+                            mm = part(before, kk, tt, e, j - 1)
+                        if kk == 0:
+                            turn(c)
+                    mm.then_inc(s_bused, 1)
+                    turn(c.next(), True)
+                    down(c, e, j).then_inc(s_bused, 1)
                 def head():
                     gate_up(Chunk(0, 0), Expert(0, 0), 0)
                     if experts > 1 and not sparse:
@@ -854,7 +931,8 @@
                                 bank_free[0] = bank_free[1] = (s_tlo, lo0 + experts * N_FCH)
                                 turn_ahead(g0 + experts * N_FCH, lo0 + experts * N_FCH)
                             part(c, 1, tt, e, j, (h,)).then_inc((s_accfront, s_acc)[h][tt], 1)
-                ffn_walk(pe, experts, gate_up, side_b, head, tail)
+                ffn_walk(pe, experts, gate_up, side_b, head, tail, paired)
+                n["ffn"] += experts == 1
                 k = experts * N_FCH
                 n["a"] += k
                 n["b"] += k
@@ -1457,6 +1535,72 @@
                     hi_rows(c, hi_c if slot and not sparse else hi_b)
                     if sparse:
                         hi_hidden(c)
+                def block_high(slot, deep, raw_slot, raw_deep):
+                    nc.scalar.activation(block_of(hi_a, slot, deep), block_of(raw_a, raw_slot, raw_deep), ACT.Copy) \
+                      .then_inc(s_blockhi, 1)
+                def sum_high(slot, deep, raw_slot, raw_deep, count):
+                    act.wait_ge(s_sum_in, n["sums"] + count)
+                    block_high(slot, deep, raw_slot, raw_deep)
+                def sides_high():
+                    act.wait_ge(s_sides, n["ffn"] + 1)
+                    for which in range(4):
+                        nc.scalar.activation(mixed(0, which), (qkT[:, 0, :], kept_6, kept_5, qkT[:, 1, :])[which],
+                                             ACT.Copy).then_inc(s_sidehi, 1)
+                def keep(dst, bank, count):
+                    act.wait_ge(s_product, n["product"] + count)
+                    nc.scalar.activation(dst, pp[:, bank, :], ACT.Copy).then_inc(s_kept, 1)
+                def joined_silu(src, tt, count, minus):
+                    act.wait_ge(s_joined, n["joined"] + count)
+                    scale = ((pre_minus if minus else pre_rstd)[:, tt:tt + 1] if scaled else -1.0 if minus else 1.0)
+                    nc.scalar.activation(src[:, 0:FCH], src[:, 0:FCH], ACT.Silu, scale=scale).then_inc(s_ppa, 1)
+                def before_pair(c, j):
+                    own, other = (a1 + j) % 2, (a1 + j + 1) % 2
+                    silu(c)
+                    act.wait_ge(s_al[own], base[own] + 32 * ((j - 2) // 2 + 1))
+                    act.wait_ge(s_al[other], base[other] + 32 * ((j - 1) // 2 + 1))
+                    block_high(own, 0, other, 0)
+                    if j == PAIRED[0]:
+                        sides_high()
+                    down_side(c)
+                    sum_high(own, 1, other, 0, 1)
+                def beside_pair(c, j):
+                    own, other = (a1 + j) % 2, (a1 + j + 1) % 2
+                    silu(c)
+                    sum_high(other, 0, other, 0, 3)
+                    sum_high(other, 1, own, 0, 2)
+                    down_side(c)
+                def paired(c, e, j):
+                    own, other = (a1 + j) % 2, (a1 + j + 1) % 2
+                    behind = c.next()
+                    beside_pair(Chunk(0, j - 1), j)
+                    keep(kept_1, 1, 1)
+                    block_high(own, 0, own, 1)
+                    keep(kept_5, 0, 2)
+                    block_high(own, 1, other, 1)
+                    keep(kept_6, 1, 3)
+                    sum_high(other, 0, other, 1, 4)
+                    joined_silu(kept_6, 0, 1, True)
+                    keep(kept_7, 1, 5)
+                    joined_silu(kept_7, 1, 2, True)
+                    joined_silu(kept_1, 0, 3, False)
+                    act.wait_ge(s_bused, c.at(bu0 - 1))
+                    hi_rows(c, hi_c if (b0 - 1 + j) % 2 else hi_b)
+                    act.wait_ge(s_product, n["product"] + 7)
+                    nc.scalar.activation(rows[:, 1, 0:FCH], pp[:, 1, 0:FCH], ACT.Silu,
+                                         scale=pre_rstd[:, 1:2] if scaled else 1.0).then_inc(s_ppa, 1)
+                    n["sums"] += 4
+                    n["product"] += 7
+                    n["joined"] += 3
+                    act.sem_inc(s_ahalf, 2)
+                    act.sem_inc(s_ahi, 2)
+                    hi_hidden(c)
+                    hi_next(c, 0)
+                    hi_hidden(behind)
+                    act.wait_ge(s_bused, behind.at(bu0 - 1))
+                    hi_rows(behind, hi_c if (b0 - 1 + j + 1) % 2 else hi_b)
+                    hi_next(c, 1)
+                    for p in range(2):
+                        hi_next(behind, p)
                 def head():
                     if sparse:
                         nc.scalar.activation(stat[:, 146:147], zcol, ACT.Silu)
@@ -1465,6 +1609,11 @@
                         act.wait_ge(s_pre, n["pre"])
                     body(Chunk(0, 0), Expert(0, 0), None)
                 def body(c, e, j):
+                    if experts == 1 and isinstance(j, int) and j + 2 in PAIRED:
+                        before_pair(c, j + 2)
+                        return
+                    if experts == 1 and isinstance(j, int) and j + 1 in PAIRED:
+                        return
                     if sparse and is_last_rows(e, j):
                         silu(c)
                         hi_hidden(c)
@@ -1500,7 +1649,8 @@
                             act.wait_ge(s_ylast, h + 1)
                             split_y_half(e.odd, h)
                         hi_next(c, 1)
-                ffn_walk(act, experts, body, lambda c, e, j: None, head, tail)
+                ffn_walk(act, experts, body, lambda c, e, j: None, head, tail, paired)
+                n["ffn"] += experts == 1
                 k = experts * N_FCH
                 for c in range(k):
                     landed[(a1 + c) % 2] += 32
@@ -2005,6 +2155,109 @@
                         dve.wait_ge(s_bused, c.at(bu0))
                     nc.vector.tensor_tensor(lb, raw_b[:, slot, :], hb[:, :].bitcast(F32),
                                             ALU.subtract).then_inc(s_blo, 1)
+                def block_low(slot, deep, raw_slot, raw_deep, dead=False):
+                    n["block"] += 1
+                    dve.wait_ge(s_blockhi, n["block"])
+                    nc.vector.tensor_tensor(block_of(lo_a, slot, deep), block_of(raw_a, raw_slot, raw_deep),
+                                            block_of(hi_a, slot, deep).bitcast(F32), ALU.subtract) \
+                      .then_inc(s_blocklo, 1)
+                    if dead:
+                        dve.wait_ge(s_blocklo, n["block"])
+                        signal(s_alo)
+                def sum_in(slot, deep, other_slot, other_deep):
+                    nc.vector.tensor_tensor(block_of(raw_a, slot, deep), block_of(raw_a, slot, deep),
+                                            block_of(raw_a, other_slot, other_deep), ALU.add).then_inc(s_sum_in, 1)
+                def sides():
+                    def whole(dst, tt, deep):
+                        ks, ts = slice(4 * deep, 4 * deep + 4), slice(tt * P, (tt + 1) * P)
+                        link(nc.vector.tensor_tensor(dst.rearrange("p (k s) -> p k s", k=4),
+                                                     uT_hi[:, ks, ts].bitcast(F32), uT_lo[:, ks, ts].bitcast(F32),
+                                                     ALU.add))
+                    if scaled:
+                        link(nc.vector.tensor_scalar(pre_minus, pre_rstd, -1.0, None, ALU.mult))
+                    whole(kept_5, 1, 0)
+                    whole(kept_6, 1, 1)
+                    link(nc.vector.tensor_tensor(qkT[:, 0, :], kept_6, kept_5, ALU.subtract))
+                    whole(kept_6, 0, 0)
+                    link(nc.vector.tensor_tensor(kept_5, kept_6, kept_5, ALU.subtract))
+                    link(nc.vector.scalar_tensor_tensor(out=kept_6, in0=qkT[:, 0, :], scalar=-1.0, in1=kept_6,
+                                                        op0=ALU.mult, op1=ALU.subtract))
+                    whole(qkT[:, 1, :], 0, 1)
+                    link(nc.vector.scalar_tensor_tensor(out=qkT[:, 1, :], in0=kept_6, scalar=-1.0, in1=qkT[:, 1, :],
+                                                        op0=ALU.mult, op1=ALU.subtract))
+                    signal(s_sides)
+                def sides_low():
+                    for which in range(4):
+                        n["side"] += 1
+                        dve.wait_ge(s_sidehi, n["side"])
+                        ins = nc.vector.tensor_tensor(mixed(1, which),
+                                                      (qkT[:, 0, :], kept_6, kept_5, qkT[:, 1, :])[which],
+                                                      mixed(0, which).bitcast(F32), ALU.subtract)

**PROBLEM TO WORK ON**
All lines from the top of the data through the line containing "-854,7 +931,8 @@" need to be retyped exactly, and nothing more.

**WORKED SOLUTION**
+                            mm = part(before, kk, tt, e, j - 1)
+                        if kk == 0:
+                            turn(c)
+                    mm.then_inc(s_bused, 1)
+                    turn(c.next(), True)
+                    down(c, e, j).then_inc(s_bused, 1)
                 def head():
                     gate_up(Chunk(0, 0), Expert(0, 0), 0)
                     if experts > 1 and not sparse:
@@ -854,7 +931,8 @@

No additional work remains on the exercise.